### What you have to do
Every line containing the word "deps" must be pulled from the records.

### Excerpted data
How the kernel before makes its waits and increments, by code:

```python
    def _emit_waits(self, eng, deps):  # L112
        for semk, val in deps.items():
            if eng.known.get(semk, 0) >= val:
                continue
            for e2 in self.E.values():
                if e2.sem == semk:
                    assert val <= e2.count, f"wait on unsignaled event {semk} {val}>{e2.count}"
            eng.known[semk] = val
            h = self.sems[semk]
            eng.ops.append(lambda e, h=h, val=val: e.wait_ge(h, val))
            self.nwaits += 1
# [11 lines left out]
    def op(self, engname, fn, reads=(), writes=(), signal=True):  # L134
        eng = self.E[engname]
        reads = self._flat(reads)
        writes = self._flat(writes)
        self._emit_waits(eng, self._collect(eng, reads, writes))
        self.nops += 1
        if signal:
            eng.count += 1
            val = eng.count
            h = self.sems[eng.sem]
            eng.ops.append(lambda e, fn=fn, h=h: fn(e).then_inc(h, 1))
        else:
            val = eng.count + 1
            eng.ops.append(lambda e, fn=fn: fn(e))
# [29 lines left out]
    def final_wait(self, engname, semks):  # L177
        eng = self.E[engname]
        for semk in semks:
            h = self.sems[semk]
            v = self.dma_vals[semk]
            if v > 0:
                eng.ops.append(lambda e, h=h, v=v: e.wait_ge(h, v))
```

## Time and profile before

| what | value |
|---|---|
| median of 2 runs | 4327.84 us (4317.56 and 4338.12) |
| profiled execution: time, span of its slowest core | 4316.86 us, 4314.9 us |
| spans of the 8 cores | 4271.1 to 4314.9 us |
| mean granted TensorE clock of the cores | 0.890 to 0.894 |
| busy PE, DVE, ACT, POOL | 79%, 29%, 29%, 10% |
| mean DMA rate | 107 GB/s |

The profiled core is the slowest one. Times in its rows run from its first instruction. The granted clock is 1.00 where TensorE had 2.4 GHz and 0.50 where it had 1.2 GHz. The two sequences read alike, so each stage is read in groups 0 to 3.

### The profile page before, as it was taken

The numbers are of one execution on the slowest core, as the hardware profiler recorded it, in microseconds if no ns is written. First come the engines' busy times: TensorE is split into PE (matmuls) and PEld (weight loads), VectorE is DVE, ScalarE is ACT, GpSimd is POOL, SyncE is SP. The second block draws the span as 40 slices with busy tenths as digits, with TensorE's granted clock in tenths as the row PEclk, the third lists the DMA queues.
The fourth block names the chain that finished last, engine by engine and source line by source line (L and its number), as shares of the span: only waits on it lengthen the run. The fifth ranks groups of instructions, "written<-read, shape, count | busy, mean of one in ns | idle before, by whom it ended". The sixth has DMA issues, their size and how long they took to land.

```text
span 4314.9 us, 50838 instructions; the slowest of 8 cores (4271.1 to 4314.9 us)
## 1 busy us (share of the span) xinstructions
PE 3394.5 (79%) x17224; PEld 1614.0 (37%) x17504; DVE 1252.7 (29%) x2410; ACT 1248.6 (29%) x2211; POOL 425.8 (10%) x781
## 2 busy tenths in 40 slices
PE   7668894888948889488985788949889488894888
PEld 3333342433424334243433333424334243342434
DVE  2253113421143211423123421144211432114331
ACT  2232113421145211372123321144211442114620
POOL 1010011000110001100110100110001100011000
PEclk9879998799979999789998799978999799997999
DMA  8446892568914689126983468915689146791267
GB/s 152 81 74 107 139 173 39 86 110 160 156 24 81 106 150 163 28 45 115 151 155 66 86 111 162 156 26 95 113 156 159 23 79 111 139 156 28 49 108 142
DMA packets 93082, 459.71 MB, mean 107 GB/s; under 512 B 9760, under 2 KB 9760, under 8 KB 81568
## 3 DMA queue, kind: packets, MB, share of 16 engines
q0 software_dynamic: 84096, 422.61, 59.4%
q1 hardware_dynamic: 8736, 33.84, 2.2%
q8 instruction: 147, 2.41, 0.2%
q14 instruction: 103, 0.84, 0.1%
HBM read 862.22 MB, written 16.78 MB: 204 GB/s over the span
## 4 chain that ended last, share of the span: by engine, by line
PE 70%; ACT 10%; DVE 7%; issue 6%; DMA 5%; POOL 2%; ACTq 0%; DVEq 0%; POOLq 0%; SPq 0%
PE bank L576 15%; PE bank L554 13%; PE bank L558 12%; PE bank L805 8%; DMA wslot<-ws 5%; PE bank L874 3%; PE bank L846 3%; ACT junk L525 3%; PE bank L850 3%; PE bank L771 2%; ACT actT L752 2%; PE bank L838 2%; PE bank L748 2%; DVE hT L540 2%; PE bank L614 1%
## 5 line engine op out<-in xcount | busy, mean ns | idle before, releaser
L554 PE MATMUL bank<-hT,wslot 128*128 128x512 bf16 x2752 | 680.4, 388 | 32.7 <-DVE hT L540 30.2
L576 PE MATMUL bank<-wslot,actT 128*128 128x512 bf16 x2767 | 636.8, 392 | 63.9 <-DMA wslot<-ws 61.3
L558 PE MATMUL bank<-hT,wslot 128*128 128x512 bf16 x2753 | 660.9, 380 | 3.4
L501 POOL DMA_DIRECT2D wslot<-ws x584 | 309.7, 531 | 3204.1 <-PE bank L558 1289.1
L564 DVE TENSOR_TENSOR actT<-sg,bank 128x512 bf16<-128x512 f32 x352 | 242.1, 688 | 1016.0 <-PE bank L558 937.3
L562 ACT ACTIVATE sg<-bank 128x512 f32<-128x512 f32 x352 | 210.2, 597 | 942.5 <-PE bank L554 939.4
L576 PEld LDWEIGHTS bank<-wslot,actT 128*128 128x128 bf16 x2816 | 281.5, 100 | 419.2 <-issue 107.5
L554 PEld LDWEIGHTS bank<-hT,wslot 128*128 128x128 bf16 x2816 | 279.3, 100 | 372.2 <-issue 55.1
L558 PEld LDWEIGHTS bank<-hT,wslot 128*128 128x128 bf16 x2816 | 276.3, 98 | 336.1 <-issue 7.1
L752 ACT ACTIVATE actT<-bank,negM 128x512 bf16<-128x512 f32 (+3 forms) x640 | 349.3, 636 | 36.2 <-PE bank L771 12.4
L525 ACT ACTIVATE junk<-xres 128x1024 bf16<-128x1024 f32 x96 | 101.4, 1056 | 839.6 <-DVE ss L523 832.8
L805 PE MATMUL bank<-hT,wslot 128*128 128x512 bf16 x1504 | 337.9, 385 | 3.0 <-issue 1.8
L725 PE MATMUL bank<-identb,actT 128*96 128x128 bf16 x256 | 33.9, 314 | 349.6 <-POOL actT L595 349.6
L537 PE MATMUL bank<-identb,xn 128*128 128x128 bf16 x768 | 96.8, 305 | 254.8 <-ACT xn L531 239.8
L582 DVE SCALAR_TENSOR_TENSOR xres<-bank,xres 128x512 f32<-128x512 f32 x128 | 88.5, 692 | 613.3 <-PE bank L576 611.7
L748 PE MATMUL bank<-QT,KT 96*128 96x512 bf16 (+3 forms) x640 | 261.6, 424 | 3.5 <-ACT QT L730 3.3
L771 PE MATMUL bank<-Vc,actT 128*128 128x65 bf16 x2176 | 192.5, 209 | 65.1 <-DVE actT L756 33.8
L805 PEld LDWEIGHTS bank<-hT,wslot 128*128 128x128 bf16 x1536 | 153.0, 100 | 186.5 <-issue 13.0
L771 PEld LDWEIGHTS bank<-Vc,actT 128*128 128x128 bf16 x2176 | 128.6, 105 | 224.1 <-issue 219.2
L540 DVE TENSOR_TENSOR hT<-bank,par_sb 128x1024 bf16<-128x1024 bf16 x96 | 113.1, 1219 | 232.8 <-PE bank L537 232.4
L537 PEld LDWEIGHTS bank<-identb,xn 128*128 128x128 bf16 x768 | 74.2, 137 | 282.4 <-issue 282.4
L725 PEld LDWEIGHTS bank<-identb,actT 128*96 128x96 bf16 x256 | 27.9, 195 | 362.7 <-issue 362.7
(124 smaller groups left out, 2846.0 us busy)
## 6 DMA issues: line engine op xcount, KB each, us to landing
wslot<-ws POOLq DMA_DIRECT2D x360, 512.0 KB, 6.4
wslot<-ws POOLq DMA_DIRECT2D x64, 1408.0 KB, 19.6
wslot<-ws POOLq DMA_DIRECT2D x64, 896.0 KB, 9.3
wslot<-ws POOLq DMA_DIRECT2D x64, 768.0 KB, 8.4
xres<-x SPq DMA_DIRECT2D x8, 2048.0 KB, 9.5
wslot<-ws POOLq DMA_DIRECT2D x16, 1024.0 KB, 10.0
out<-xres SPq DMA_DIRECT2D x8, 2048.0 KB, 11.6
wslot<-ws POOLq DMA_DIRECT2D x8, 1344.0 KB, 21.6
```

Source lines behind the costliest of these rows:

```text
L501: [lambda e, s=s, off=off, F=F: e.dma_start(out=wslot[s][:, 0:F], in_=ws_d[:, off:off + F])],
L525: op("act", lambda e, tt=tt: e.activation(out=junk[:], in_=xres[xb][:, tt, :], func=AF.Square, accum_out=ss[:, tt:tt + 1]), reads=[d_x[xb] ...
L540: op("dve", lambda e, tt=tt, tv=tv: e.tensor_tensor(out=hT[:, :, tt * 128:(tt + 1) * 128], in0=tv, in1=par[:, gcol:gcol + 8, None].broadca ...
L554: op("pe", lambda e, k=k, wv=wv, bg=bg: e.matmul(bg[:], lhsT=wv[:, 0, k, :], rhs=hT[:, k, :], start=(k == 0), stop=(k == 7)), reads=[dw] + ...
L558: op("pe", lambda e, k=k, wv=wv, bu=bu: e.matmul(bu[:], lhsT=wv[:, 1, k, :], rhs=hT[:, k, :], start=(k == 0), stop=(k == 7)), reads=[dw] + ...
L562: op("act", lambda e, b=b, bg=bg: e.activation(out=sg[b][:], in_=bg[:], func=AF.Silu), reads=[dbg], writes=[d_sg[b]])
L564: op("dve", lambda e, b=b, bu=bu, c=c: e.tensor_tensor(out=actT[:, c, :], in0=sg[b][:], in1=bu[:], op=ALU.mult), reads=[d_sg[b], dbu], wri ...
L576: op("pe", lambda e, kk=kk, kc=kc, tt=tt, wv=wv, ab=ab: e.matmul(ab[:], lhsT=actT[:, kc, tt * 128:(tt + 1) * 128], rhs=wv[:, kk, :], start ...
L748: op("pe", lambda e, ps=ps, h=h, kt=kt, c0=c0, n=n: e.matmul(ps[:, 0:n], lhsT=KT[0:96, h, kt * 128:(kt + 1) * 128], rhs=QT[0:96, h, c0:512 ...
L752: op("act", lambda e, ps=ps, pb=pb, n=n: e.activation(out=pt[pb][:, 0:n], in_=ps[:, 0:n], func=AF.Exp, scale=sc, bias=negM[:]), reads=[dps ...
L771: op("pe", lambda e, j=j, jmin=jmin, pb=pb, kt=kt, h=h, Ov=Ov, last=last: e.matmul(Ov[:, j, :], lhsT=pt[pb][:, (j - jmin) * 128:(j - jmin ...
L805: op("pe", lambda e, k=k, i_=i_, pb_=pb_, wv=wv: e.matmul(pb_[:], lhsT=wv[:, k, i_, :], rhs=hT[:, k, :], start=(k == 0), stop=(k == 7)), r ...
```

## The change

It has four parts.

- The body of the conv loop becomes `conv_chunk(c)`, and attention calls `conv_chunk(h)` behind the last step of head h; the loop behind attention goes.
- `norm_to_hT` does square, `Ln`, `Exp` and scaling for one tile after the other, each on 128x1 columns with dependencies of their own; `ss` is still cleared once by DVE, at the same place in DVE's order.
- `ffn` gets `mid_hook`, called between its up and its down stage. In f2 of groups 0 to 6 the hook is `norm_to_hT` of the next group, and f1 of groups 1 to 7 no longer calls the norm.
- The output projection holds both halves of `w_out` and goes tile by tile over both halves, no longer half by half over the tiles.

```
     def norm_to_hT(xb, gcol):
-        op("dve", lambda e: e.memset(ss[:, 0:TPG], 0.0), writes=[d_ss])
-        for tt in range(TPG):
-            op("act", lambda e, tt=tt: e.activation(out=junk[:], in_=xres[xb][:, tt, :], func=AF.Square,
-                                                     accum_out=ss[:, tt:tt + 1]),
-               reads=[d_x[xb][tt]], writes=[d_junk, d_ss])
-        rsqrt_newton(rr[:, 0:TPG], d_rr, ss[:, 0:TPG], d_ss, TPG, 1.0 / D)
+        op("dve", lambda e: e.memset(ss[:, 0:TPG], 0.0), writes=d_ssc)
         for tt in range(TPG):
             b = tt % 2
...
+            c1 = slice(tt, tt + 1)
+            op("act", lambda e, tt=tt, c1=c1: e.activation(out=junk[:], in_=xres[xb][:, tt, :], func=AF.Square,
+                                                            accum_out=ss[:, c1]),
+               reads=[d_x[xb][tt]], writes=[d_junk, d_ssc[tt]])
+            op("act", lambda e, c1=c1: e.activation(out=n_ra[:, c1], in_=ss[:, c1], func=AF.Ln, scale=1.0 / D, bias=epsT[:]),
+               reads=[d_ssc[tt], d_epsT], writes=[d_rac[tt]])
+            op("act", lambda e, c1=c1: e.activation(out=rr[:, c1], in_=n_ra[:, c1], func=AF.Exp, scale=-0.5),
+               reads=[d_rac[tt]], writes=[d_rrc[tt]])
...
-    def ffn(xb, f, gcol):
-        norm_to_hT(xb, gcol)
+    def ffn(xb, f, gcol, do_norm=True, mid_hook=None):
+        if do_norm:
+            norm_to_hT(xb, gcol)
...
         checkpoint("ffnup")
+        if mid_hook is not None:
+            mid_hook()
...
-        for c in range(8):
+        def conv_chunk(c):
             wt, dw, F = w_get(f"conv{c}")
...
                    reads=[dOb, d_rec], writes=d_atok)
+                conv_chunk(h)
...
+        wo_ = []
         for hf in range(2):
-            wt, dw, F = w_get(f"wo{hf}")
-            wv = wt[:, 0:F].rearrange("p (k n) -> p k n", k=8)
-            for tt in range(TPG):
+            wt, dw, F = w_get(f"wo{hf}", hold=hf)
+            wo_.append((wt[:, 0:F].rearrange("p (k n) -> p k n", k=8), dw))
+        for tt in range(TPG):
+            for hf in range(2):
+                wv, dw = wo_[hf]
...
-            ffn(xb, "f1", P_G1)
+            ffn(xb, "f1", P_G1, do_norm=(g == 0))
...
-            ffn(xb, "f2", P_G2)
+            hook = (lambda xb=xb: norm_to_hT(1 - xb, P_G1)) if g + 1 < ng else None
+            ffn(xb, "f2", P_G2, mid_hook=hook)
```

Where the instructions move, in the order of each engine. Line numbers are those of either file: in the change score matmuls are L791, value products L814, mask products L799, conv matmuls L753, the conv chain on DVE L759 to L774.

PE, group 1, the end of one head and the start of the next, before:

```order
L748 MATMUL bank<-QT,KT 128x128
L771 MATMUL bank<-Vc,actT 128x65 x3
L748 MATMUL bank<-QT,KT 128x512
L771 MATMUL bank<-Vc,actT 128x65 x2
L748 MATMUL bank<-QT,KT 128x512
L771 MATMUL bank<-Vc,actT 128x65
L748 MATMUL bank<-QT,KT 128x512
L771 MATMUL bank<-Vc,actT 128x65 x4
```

### Answer section
    def _emit_waits(self, eng, deps):  # L112
        for semk, val in deps.items():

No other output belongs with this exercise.